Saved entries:
——
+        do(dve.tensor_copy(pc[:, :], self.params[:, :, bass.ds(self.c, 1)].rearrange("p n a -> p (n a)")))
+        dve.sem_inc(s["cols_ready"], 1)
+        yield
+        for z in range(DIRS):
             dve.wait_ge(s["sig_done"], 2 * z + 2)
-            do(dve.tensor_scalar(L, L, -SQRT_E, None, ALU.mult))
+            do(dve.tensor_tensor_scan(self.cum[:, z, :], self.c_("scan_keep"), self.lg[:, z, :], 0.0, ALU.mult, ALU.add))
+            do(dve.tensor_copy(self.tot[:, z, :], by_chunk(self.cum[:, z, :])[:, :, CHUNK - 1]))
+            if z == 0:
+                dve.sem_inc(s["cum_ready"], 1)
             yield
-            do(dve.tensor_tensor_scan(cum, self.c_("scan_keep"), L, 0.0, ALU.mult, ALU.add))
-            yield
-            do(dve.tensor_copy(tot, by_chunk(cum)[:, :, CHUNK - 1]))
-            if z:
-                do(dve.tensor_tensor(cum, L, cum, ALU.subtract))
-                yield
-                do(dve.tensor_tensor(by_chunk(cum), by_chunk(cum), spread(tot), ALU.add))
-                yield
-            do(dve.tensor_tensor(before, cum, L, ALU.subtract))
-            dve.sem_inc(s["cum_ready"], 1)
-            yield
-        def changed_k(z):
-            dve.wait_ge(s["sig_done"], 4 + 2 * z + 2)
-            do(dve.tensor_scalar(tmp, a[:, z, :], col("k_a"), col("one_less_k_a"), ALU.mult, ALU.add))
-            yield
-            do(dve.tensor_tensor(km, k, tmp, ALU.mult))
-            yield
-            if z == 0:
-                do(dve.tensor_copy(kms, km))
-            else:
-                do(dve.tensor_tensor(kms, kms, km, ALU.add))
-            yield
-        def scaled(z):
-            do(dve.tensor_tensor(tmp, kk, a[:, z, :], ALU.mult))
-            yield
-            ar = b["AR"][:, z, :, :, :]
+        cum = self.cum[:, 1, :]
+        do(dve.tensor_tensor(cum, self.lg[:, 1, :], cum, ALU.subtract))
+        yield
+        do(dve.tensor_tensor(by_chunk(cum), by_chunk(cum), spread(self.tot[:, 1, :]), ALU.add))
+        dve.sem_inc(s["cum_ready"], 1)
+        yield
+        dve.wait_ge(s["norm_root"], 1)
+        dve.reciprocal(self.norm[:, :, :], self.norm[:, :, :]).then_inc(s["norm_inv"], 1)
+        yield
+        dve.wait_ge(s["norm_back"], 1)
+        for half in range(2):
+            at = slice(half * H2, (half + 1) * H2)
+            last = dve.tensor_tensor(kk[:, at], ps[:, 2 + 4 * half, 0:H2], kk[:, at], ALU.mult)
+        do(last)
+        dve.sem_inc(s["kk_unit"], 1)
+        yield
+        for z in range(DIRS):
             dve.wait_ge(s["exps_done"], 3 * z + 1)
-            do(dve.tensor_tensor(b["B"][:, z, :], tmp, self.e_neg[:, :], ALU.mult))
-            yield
——
Work request: Each record is to be restated word for word.

Exercise response:
+        do(dve.tensor_copy(pc[:, :], self.params[:, :, bass.ds(self.c, 1)].rearrange("p n a -> p (n a)")))
+        dve.sem_inc(s["cols_ready"], 1)
+        yield
+        for z in range(DIRS):
             dve.wait_ge(s["sig_done"], 2 * z + 2)
-            do(dve.tensor_scalar(L, L, -SQRT_E, None, ALU.mult))
+            do(dve.tensor_tensor_scan(self.cum[:, z, :], self.c_("scan_keep"), self.lg[:, z, :], 0.0, ALU.mult, ALU.add))
+            do(dve.tensor_copy(self.tot[:, z, :], by_chunk(self.cum[:, z, :])[:, :, CHUNK - 1]))
+            if z == 0:
+                dve.sem_inc(s["cum_ready"], 1)
             yield
-            do(dve.tensor_tensor_scan(cum, self.c_("scan_keep"), L, 0.0, ALU.mult, ALU.add))
-            yield
-            do(dve.tensor_copy(tot, by_chunk(cum)[:, :, CHUNK - 1]))
-            if z:
-                do(dve.tensor_tensor(cum, L, cum, ALU.subtract))
-                yield
-                do(dve.tensor_tensor(by_chunk(cum), by_chunk(cum), spread(tot), ALU.add))
-                yield
-            do(dve.tensor_tensor(before, cum, L, ALU.subtract))
-            dve.sem_inc(s["cum_ready"], 1)
-            yield
-        def changed_k(z):
-            dve.wait_ge(s["sig_done"], 4 + 2 * z + 2)
-            do(dve.tensor_scalar(tmp, a[:, z, :], col("k_a"), col("one_less_k_a"), ALU.mult, ALU.add))
-            yield
-            do(dve.tensor_tensor(km, k, tmp, ALU.mult))
-            yield
-            if z == 0:
-                do(dve.tensor_copy(kms, km))
-            else:
-                do(dve.tensor_tensor(kms, kms, km, ALU.add))
-            yield
-        def scaled(z):
-            do(dve.tensor_tensor(tmp, kk, a[:, z, :], ALU.mult))
-            yield
-            ar = b["AR"][:, z, :, :, :]
+        cum = self.cum[:, 1, :]
+        do(dve.tensor_tensor(cum, self.lg[:, 1, :], cum, ALU.subtract))
+        yield
+        do(dve.tensor_tensor(by_chunk(cum), by_chunk(cum), spread(self.tot[:, 1, :]), ALU.add))
+        dve.sem_inc(s["cum_ready"], 1)
+        yield
+        dve.wait_ge(s["norm_root"], 1)
+        dve.reciprocal(self.norm[:, :, :], self.norm[:, :, :]).then_inc(s["norm_inv"], 1)
+        yield
+        dve.wait_ge(s["norm_back"], 1)
+        for half in range(2):
+            at = slice(half * H2, (half + 1) * H2)
+            last = dve.tensor_tensor(kk[:, at], ps[:, 2 + 4 * half, 0:H2], kk[:, at], ALU.mult)
+        do(last)
+        dve.sem_inc(s["kk_unit"], 1)
+        yield
+        for z in range(DIRS):
             dve.wait_ge(s["exps_done"], 3 * z + 1)
-            do(dve.tensor_tensor(b["B"][:, z, :], tmp, self.e_neg[:, :], ALU.mult))
-            yield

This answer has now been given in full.